Collected data entries:
........

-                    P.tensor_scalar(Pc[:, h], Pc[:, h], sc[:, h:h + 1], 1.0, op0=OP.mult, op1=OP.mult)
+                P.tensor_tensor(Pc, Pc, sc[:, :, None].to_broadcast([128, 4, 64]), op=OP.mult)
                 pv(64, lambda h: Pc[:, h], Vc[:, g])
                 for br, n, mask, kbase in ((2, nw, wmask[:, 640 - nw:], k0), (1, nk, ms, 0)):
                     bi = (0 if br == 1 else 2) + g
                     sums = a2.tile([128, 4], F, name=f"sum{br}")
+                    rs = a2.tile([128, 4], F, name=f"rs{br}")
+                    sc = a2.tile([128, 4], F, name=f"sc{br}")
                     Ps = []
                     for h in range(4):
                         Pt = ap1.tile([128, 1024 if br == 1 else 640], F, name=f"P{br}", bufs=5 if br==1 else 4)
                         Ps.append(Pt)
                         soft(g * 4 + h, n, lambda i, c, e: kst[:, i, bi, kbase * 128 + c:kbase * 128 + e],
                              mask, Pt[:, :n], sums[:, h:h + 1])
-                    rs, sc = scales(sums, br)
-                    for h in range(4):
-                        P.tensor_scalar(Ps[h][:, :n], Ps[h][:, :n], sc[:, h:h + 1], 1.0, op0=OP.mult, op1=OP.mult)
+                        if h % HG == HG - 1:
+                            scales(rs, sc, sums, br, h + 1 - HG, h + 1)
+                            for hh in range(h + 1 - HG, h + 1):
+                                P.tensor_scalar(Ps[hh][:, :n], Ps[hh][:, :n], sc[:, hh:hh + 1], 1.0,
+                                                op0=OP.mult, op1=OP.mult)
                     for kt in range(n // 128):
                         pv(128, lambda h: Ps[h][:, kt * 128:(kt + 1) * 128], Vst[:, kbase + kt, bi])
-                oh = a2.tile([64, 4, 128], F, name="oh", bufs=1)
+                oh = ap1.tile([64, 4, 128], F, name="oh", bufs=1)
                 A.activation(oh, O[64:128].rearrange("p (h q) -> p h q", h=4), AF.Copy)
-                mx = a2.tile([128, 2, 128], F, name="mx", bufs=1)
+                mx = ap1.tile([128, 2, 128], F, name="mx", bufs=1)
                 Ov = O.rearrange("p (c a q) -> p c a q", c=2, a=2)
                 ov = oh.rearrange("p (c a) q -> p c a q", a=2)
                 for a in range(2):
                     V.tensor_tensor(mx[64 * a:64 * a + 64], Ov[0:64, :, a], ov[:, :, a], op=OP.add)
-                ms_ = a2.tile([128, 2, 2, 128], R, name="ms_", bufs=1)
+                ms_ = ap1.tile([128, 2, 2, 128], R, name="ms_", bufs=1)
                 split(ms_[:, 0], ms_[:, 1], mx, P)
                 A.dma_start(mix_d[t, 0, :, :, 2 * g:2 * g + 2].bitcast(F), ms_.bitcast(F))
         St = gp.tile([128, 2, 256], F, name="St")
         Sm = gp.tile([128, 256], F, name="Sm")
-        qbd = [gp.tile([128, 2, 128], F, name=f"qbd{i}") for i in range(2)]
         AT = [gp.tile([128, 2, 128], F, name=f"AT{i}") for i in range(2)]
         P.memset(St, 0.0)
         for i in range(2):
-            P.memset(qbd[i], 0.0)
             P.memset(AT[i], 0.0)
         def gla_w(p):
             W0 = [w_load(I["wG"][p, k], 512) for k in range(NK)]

........

- _Your objective_
Your answer should consist solely of the lines above from the line with "Pt = ap1.tile([128, 1024" to the line with "soft(g * 4 +", both included, reproduced exactly.

- _Your response_
                         Pt = ap1.tile([128, 1024 if br == 1 else 640], F, name=f"P{br}", bufs=5 if br==1 else 4)
                         Ps.append(Pt)
                         soft(g * 4 + h, n, lambda i, c, e: kst[:, i, bi, kbase * 128 + c:kbase * 128 + e],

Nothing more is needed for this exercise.